◆ **Collected data entries**
####

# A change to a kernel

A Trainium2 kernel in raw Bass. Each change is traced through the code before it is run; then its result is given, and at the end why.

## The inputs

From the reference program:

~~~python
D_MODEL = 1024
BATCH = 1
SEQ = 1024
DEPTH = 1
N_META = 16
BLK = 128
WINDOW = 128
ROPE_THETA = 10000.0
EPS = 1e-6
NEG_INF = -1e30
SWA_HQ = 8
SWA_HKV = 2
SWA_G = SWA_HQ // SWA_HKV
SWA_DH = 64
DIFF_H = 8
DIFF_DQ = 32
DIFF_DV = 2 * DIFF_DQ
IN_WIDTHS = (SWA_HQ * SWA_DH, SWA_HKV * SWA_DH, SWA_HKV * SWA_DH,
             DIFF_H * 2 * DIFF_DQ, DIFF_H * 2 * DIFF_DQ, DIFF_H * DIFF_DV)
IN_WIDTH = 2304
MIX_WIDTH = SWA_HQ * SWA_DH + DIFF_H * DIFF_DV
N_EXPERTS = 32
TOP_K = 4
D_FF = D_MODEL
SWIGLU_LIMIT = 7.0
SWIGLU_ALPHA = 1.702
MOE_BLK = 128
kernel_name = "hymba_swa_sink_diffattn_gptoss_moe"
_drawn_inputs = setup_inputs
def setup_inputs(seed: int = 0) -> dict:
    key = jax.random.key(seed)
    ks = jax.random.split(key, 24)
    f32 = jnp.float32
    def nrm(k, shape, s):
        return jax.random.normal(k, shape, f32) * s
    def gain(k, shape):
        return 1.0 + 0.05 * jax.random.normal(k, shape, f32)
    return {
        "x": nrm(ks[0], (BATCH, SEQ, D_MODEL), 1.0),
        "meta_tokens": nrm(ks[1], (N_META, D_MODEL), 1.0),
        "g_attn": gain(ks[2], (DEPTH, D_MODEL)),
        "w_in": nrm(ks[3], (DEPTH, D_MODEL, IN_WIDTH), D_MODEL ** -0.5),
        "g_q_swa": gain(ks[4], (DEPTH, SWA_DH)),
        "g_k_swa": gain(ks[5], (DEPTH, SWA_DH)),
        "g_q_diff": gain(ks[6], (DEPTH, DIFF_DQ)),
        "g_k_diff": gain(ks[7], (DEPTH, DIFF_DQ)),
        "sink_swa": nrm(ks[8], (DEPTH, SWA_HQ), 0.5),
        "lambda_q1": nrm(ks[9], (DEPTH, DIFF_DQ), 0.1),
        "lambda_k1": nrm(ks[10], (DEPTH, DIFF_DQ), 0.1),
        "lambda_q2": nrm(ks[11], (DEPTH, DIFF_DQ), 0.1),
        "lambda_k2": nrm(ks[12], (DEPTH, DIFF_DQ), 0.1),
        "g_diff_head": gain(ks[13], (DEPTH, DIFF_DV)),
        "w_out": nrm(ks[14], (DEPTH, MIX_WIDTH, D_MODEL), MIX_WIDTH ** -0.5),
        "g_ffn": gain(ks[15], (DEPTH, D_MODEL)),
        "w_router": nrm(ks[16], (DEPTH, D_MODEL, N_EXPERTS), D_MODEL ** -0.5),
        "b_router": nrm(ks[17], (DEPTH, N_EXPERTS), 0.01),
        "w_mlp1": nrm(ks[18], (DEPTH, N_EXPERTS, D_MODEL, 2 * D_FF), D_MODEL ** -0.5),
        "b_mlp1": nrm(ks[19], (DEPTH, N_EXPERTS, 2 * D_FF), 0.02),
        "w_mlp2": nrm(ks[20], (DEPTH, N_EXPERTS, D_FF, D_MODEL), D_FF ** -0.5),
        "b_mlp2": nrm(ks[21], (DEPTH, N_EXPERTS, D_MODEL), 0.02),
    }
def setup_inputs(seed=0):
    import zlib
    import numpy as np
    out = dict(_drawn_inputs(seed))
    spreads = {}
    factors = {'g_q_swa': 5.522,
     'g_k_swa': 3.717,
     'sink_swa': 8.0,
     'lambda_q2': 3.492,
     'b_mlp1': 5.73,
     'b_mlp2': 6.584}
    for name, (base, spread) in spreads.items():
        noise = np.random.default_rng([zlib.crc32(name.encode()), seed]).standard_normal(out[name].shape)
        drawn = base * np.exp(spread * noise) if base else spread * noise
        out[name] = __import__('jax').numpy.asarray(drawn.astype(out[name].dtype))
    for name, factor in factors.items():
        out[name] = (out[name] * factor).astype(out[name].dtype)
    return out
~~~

####

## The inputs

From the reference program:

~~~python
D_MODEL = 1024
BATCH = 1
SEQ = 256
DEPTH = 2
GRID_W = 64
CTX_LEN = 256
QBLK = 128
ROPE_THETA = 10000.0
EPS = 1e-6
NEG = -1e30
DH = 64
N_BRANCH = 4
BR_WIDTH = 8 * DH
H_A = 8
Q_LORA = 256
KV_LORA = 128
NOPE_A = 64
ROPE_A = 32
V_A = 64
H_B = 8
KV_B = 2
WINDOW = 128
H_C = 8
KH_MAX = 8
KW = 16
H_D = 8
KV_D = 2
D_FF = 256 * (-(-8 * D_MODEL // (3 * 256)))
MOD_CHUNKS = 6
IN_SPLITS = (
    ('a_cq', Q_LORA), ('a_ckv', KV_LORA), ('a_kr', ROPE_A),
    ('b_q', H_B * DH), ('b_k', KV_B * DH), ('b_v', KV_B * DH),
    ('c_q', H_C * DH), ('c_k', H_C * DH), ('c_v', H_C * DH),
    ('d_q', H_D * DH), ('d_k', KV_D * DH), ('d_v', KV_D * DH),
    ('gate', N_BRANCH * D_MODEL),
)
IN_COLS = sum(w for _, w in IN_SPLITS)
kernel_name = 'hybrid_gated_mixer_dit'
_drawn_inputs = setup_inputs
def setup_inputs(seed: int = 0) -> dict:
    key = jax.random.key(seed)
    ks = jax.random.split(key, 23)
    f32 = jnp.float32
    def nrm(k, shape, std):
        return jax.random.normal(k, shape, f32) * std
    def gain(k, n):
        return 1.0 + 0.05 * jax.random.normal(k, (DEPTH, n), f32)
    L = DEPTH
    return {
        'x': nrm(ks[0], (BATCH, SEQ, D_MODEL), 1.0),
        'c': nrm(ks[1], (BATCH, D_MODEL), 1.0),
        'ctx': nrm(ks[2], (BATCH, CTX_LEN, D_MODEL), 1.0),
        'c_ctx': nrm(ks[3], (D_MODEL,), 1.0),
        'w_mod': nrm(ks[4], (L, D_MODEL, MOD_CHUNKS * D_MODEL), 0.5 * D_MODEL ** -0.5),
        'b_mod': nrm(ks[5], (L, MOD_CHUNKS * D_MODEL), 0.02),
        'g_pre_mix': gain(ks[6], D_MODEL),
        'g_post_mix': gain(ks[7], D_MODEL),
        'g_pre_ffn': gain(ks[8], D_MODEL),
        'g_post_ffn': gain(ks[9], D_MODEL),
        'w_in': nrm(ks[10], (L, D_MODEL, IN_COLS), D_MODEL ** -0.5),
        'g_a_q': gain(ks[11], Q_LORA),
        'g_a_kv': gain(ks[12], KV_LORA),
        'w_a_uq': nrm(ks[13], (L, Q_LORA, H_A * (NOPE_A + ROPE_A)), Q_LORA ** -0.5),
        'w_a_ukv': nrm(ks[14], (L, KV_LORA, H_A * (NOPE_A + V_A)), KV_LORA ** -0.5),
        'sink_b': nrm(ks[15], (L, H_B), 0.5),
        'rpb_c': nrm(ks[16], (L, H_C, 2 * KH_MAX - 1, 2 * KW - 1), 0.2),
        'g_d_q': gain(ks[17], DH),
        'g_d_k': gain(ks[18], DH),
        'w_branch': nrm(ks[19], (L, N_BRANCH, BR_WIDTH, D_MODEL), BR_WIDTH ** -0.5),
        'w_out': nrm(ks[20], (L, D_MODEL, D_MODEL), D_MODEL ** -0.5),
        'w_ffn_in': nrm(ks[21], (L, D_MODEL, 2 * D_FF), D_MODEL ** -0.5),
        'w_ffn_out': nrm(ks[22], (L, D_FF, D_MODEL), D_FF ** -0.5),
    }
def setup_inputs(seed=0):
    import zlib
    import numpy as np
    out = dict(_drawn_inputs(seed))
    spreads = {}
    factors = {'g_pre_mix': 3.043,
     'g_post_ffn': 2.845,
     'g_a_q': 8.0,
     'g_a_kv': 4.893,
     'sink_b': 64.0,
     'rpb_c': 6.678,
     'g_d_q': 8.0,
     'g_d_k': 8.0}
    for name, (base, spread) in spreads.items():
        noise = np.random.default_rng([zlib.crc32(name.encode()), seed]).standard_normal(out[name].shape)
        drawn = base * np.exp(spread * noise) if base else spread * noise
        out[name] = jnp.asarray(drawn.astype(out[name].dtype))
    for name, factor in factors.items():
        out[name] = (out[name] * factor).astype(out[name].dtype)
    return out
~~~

####

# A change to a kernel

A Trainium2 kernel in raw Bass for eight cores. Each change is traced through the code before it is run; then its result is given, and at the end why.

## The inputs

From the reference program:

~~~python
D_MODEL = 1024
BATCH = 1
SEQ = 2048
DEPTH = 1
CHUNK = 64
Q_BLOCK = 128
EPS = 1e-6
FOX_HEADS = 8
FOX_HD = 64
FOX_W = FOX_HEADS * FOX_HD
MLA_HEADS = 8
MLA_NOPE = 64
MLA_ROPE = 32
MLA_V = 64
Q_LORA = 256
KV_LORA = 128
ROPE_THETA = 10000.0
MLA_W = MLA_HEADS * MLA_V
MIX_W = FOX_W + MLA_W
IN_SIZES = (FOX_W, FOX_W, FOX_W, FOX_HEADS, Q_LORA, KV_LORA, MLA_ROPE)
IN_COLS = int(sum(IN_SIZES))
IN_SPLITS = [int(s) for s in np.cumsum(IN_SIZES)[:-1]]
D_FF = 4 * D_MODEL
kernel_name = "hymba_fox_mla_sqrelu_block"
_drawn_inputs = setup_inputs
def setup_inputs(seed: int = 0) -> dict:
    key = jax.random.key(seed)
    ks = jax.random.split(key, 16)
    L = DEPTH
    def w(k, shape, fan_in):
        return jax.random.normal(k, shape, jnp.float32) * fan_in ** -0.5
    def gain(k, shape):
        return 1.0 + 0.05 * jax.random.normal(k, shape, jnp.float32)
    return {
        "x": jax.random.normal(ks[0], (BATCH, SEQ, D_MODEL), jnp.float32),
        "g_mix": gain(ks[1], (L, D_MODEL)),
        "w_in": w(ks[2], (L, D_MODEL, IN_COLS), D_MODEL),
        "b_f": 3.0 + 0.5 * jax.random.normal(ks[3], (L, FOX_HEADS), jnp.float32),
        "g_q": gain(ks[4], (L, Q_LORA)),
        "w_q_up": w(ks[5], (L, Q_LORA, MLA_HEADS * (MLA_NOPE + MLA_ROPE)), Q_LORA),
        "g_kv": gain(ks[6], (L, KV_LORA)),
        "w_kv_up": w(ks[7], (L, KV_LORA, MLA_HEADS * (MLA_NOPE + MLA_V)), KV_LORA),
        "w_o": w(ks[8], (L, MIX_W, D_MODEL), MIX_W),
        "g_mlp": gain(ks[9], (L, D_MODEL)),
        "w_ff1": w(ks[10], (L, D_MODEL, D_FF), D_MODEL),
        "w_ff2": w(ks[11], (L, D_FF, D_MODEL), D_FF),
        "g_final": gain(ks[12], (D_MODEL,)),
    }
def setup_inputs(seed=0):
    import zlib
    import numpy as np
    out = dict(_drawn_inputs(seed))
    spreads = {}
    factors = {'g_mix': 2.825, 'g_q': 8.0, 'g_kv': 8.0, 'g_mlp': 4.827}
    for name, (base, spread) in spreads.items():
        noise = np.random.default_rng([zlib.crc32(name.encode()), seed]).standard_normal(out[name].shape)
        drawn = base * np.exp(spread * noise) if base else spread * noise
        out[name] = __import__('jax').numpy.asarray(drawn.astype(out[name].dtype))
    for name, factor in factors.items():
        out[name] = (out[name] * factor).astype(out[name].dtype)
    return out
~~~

####

◆ **EXERCISE DIRECTIONS**
Copy out the lines above exactly, beginning at the one that contains "SWA_HKV = 2" and ending at the one that contains "(DEPTH, N_EXPERTS, 2".

◆ **WRITTEN RESPONSE**
SWA_HKV = 2
SWA_G = SWA_HQ // SWA_HKV
SWA_DH = 64
DIFF_H = 8
DIFF_DQ = 32
DIFF_DV = 2 * DIFF_DQ
IN_WIDTHS = (SWA_HQ * SWA_DH, SWA_HKV * SWA_DH, SWA_HKV * SWA_DH,
             DIFF_H * 2 * DIFF_DQ, DIFF_H * 2 * DIFF_DQ, DIFF_H * DIFF_DV)
IN_WIDTH = 2304
MIX_WIDTH = SWA_HQ * SWA_DH + DIFF_H * DIFF_DV
N_EXPERTS = 32
TOP_K = 4
D_FF = D_MODEL
SWIGLU_LIMIT = 7.0
SWIGLU_ALPHA = 1.702
MOE_BLK = 128
kernel_name = "hymba_swa_sink_diffattn_gptoss_moe"
_drawn_inputs = setup_inputs
def setup_inputs(seed: int = 0) -> dict:
    key = jax.random.key(seed)
    ks = jax.random.split(key, 24)
    f32 = jnp.float32
    def nrm(k, shape, s):
        return jax.random.normal(k, shape, f32) * s
    def gain(k, shape):
        return 1.0 + 0.05 * jax.random.normal(k, shape, f32)
    return {
        "x": nrm(ks[0], (BATCH, SEQ, D_MODEL), 1.0),
        "meta_tokens": nrm(ks[1], (N_META, D_MODEL), 1.0),
        "g_attn": gain(ks[2], (DEPTH, D_MODEL)),
        "w_in": nrm(ks[3], (DEPTH, D_MODEL, IN_WIDTH), D_MODEL ** -0.5),
        "g_q_swa": gain(ks[4], (DEPTH, SWA_DH)),
        "g_k_swa": gain(ks[5], (DEPTH, SWA_DH)),
        "g_q_diff": gain(ks[6], (DEPTH, DIFF_DQ)),
        "g_k_diff": gain(ks[7], (DEPTH, DIFF_DQ)),
        "sink_swa": nrm(ks[8], (DEPTH, SWA_HQ), 0.5),
        "lambda_q1": nrm(ks[9], (DEPTH, DIFF_DQ), 0.1),
        "lambda_k1": nrm(ks[10], (DEPTH, DIFF_DQ), 0.1),
        "lambda_q2": nrm(ks[11], (DEPTH, DIFF_DQ), 0.1),
        "lambda_k2": nrm(ks[12], (DEPTH, DIFF_DQ), 0.1),
        "g_diff_head": gain(ks[13], (DEPTH, DIFF_DV)),
        "w_out": nrm(ks[14], (DEPTH, MIX_WIDTH, D_MODEL), MIX_WIDTH ** -0.5),
        "g_ffn": gain(ks[15], (DEPTH, D_MODEL)),
        "w_router": nrm(ks[16], (DEPTH, D_MODEL, N_EXPERTS), D_MODEL ** -0.5),
        "b_router": nrm(ks[17], (DEPTH, N_EXPERTS), 0.01),
        "w_mlp1": nrm(ks[18], (DEPTH, N_EXPERTS, D_MODEL, 2 * D_FF), D_MODEL ** -0.5),
        "b_mlp1": nrm(ks[19], (DEPTH, N_EXPERTS, 2 * D_FF), 0.02),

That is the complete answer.